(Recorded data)

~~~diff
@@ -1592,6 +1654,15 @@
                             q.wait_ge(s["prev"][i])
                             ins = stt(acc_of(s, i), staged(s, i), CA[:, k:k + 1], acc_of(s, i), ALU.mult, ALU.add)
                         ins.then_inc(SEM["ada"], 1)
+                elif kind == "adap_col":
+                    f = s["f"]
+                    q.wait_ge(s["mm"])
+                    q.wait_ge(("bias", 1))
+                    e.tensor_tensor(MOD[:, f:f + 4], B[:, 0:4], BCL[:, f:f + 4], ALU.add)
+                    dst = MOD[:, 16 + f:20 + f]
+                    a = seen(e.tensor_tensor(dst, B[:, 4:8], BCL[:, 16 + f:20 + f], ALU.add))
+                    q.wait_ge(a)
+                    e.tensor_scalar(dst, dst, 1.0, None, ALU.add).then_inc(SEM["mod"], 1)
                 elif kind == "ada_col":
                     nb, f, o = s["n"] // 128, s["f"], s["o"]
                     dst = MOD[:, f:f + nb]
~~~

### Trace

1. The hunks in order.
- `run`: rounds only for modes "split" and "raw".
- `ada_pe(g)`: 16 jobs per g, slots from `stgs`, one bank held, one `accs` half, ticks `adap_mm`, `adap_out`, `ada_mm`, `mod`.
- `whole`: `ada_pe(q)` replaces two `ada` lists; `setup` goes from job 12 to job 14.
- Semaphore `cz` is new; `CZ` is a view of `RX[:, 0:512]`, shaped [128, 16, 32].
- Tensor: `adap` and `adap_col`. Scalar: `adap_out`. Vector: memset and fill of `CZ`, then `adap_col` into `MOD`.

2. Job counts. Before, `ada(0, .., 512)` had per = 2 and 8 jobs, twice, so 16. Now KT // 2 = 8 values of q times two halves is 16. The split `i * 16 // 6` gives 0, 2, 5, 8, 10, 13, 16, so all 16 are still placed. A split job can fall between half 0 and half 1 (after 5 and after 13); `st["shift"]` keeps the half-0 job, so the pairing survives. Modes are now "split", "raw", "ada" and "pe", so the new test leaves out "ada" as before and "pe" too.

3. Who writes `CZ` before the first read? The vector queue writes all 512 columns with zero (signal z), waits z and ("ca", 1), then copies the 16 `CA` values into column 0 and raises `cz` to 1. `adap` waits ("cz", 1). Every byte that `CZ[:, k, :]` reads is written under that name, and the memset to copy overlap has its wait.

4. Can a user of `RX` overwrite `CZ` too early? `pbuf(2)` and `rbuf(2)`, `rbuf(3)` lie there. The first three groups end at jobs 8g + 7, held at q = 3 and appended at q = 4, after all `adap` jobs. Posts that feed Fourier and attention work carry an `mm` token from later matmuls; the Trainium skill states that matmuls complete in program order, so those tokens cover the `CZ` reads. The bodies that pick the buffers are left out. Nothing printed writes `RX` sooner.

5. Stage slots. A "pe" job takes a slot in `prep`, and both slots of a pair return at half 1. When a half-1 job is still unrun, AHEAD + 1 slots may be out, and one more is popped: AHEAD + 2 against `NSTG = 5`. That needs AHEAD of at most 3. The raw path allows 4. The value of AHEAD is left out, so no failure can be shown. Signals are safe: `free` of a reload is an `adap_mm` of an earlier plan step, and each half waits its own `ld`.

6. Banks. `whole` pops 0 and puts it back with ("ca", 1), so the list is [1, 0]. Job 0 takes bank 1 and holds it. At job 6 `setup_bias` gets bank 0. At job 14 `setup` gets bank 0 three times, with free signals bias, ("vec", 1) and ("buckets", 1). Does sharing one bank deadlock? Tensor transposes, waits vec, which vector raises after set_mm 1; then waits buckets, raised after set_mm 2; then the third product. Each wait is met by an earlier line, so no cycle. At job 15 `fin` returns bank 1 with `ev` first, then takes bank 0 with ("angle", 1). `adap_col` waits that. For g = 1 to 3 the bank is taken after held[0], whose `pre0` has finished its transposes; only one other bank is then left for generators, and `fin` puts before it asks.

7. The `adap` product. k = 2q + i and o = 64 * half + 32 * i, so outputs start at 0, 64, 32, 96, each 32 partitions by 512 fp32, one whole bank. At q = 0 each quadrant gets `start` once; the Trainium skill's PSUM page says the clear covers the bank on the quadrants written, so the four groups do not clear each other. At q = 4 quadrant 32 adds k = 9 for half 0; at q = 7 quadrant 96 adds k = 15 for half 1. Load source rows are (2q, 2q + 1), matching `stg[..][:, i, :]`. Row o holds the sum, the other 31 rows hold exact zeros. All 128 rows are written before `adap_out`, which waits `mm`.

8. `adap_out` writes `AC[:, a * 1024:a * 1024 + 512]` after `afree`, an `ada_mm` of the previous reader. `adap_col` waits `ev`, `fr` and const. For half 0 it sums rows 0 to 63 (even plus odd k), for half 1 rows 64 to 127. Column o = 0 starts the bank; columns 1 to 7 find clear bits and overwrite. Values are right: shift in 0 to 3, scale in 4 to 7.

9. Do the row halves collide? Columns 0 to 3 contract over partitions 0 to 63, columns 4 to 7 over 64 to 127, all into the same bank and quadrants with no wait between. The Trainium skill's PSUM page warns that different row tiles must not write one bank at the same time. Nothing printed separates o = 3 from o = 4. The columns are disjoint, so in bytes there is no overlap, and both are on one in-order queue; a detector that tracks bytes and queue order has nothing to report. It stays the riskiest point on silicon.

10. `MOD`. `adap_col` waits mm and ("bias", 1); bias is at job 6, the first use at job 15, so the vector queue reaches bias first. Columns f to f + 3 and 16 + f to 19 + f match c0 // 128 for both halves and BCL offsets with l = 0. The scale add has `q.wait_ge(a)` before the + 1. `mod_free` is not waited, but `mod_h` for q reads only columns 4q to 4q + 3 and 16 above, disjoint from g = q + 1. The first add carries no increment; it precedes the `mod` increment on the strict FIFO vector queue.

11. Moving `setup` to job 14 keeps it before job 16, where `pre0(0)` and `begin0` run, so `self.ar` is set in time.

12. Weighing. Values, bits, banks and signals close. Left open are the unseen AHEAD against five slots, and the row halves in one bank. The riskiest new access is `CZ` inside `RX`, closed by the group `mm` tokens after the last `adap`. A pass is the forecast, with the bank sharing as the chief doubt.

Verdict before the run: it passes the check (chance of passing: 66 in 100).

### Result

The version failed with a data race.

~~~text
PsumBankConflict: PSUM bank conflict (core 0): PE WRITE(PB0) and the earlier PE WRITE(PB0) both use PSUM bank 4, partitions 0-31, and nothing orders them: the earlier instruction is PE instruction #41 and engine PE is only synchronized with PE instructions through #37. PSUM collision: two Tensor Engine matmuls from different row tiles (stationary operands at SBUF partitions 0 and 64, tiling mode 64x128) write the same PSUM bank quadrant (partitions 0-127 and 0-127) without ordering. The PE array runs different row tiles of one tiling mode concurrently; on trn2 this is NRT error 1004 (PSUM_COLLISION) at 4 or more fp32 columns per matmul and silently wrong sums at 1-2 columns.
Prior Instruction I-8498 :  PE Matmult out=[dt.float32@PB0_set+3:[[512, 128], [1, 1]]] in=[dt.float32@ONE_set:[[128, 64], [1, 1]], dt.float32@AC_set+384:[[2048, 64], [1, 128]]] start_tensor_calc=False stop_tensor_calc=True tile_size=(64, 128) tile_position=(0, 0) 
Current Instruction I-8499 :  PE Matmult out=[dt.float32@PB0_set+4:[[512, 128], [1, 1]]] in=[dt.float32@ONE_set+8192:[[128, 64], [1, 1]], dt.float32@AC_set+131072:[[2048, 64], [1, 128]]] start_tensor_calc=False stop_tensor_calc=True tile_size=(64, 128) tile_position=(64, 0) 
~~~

To do → Look through the entries above, find each line containing "tokens", and copy it.

Output of the exercise →
4. Can a user of `RX` overwrite `CZ` too early? `pbuf(2)` and `rbuf(2)`, `rbuf(3)` lie there. The first three groups end at jobs 8g + 7, held at q = 3 and appended at q = 4, after all `adap` jobs. Posts that feed Fourier and attention work carry an `mm` token from later matmuls; the Trainium skill states that matmuls complete in program order, so those tokens cover the `CZ` reads. The bodies that pick the buffers are left out. Nothing printed writes `RX` sooner.
12. Weighing. Values, bits, banks and signals close. Left open are the unseen AHEAD against five slots, and the row halves in one bank. The riskiest new access is `CZ` inside `RX`, closed by the group `mm` tokens after the last `adap`. A pass is the forecast, with the bank sharing as the chief doubt.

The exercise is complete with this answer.